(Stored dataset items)

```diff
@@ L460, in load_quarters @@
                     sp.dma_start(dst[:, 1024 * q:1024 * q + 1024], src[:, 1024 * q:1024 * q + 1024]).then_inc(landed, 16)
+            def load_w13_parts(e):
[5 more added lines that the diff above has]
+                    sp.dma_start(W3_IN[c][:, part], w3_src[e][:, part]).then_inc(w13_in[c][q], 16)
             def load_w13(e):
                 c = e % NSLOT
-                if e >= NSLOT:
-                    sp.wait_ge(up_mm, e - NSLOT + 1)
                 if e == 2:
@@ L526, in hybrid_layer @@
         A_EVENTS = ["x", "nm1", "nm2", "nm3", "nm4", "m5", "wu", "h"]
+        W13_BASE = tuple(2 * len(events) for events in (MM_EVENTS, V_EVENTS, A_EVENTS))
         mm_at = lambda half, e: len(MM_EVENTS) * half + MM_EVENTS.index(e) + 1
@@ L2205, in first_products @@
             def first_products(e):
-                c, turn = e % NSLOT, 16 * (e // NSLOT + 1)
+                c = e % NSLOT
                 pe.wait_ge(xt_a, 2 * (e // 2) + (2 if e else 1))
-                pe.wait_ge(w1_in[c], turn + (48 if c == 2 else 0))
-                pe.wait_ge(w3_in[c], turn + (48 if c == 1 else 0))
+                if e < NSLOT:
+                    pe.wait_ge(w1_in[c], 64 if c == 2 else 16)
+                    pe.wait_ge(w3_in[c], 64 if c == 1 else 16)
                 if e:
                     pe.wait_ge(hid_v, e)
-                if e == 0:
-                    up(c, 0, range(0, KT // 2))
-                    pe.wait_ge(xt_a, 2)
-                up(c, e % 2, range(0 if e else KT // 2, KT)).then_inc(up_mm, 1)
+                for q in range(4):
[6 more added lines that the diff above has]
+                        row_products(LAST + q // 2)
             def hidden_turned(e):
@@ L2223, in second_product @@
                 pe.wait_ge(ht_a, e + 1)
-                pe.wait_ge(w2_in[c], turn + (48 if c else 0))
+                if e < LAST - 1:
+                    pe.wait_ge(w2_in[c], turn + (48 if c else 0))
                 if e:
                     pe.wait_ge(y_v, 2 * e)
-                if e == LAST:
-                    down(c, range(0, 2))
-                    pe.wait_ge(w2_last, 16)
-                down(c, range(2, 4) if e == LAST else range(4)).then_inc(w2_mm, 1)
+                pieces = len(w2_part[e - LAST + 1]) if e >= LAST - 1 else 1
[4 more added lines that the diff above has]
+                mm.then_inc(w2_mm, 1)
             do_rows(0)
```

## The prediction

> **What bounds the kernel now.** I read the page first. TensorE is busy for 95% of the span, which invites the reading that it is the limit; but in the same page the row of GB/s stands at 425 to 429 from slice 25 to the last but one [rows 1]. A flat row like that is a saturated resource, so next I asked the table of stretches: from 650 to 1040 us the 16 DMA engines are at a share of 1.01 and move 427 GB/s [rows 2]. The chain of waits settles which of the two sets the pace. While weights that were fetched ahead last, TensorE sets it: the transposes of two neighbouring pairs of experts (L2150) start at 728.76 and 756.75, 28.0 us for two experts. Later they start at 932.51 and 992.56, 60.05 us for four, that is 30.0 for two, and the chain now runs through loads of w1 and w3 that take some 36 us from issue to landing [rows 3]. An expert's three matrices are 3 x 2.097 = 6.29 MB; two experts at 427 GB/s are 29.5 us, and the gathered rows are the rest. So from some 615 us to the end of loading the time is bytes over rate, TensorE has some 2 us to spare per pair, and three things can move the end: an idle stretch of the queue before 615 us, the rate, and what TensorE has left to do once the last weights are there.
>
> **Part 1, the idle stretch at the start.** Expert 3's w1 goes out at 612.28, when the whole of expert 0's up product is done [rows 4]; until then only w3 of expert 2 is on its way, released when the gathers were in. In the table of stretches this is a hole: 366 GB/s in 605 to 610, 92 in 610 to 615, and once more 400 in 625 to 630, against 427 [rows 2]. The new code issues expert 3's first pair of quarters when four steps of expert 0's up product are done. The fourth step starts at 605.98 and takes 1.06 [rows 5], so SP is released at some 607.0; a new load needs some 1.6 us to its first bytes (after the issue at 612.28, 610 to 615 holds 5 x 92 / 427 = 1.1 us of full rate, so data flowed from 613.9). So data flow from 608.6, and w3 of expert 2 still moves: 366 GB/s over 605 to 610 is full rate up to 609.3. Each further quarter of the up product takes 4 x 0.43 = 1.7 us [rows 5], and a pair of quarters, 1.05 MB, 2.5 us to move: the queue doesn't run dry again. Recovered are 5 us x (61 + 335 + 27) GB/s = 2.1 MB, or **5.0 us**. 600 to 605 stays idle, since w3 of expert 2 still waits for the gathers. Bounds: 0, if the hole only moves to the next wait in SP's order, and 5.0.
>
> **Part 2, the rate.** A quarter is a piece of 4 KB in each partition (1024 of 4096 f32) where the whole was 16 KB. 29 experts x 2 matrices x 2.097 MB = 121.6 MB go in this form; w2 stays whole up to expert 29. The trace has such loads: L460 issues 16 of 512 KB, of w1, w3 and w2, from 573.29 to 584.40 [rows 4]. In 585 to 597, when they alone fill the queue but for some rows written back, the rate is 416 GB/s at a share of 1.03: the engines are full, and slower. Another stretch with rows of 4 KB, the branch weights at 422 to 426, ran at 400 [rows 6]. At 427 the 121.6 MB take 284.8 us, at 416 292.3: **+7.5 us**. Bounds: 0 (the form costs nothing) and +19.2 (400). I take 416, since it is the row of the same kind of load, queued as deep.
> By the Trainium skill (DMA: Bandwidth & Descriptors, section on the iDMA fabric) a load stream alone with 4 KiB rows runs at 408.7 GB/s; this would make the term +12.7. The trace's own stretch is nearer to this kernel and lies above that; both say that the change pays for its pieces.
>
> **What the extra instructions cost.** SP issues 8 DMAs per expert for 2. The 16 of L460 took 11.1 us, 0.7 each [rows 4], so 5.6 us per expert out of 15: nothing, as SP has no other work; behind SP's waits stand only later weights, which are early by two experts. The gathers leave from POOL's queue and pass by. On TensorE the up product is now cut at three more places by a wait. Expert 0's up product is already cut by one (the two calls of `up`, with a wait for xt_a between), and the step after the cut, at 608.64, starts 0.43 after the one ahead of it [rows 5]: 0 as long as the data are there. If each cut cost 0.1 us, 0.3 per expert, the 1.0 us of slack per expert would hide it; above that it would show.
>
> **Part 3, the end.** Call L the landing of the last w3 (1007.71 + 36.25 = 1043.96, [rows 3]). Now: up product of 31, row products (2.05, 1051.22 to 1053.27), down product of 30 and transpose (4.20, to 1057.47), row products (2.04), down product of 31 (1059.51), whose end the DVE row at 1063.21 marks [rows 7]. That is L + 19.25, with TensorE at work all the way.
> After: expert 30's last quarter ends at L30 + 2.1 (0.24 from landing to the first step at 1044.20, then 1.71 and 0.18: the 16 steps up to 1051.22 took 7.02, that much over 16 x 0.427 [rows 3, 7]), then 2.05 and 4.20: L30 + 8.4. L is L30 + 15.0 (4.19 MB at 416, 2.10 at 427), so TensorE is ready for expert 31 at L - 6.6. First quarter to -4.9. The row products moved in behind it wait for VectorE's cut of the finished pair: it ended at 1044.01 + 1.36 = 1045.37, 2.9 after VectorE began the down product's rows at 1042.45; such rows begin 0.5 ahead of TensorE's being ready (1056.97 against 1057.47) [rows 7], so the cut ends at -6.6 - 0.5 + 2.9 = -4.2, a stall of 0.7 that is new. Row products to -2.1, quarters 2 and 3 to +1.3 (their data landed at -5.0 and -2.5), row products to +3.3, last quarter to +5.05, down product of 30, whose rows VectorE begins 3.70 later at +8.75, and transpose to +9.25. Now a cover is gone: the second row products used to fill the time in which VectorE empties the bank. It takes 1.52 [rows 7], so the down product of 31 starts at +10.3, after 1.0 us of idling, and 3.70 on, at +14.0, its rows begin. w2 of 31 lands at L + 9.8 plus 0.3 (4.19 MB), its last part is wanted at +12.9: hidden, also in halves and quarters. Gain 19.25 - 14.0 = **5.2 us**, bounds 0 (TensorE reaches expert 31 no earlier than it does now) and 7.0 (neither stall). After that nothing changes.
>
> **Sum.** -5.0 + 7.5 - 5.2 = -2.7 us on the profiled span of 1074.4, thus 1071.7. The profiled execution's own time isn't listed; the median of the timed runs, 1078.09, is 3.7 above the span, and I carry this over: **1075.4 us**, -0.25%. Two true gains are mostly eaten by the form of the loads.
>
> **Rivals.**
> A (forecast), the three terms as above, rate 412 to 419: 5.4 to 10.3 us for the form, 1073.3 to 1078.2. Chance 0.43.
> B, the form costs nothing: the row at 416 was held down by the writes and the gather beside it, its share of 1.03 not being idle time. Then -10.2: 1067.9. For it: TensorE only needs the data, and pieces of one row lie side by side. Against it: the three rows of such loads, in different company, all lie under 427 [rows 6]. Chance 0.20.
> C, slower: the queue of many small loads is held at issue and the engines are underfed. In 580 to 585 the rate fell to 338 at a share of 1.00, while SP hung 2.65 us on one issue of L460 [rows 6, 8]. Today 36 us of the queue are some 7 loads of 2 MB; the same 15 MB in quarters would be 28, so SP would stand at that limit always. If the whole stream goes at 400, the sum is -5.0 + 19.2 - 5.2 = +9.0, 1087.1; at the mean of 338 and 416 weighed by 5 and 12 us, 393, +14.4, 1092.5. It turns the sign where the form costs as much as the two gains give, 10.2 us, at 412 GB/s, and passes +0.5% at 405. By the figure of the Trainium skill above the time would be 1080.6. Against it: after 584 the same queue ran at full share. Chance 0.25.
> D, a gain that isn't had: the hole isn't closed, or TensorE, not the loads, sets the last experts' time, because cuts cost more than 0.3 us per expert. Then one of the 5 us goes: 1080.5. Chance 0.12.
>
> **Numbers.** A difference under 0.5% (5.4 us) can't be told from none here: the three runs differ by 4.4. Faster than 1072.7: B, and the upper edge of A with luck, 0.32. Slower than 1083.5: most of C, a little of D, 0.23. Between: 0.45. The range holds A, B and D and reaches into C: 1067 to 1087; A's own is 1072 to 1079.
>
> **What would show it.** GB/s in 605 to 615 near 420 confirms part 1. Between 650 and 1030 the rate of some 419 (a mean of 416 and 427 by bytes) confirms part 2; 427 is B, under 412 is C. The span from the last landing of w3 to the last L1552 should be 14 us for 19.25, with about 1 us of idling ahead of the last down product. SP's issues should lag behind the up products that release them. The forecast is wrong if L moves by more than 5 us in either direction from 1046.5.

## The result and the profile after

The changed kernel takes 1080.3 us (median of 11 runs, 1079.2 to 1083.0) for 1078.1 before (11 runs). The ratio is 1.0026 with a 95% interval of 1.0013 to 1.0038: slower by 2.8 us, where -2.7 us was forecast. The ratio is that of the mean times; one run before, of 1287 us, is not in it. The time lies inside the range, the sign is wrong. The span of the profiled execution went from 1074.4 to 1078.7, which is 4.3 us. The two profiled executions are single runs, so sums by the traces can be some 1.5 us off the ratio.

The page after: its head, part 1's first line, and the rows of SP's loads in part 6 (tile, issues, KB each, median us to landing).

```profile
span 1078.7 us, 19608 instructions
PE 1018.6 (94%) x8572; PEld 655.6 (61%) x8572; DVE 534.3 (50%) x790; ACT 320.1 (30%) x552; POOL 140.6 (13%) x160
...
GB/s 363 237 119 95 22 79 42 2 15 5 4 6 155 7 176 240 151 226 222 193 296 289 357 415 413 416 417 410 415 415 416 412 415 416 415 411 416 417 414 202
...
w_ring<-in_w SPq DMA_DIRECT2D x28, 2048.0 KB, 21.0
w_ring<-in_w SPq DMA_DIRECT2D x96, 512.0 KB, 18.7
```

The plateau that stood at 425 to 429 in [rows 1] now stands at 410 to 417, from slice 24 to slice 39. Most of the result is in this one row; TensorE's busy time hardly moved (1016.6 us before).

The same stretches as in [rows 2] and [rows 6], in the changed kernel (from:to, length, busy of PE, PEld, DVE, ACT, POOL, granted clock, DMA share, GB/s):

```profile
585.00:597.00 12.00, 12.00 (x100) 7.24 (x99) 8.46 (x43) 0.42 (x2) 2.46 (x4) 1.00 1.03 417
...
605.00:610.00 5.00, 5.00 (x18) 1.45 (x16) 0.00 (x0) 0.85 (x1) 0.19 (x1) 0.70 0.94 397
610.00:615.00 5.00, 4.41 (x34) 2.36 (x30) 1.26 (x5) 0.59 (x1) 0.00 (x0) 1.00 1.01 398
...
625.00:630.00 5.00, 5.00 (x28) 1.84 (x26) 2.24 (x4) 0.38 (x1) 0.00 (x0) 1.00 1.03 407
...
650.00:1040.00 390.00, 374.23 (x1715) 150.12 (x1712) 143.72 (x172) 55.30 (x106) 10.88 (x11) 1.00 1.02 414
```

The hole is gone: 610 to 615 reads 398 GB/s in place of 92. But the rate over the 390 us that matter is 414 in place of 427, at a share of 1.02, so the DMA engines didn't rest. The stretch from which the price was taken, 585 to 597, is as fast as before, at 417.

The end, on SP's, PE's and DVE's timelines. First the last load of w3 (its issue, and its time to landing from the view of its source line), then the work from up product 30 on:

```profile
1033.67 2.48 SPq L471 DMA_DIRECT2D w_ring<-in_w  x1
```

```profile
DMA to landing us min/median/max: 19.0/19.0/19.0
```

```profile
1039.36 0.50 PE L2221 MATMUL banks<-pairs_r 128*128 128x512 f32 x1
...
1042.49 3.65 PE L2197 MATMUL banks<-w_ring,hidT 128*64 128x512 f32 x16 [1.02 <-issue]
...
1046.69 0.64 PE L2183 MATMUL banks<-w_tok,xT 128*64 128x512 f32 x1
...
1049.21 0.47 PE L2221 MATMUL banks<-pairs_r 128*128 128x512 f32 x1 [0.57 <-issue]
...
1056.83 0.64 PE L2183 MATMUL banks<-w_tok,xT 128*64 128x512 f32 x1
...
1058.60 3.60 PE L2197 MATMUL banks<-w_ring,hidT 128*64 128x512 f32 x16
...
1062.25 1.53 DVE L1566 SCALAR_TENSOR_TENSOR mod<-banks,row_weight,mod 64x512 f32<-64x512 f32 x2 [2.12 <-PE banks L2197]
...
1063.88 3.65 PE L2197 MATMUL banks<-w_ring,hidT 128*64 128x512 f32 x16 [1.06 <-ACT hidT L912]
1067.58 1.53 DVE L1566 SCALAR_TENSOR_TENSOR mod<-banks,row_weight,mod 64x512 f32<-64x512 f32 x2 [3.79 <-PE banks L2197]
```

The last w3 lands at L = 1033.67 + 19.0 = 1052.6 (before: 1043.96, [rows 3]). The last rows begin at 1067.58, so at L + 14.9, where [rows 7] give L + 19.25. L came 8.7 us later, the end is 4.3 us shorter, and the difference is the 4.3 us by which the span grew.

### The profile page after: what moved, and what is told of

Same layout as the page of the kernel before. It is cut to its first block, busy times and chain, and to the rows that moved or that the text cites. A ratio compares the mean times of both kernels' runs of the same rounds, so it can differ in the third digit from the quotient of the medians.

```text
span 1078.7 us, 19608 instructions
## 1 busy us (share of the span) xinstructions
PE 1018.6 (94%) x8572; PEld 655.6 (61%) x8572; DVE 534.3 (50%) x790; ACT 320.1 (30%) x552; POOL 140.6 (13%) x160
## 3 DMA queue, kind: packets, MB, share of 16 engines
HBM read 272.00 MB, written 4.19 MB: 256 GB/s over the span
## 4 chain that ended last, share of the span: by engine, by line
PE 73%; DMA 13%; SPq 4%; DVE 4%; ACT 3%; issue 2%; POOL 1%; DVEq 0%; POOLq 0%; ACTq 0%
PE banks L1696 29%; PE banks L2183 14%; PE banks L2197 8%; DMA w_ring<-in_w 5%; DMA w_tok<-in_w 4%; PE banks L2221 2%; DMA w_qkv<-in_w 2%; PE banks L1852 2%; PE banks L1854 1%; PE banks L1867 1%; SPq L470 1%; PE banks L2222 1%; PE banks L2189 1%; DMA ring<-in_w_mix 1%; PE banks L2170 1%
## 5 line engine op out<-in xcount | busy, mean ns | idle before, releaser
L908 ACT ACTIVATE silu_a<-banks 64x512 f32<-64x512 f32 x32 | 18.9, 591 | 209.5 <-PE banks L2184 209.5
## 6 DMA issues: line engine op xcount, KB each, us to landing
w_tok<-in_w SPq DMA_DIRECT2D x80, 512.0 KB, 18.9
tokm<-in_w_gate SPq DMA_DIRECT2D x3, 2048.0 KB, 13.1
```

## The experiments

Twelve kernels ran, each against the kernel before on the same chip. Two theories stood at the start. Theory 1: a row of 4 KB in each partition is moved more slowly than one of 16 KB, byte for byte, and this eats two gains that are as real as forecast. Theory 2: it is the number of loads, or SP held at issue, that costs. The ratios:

• Description of the task
Your response should be made up of the lines in the data that contain the word "times".

• Response area
The changed kernel takes 1080.3 us (median of 11 runs, 1079.2 to 1083.0) for 1078.1 before (11 runs). The ratio is 1.0026 with a 95% interval of 1.0013 to 1.0038: slower by 2.8 us, where -2.7 us was forecast. The ratio is that of the mean times; one run before, of 1287 us, is not in it. The time lies inside the range, the sign is wrong. The span of the profiled execution went from 1074.4 to 1078.7, which is 4.3 us. The two profiled executions are single runs, so sums by the traces can be some 1.5 us off the ratio.
Same layout as the page of the kernel before. It is cut to its first block, busy times and chain, and to the rows that moved or that the text cites. A ratio compares the mean times of both kernels' runs of the same rounds, so it can differ in the third digit from the quotient of the medians.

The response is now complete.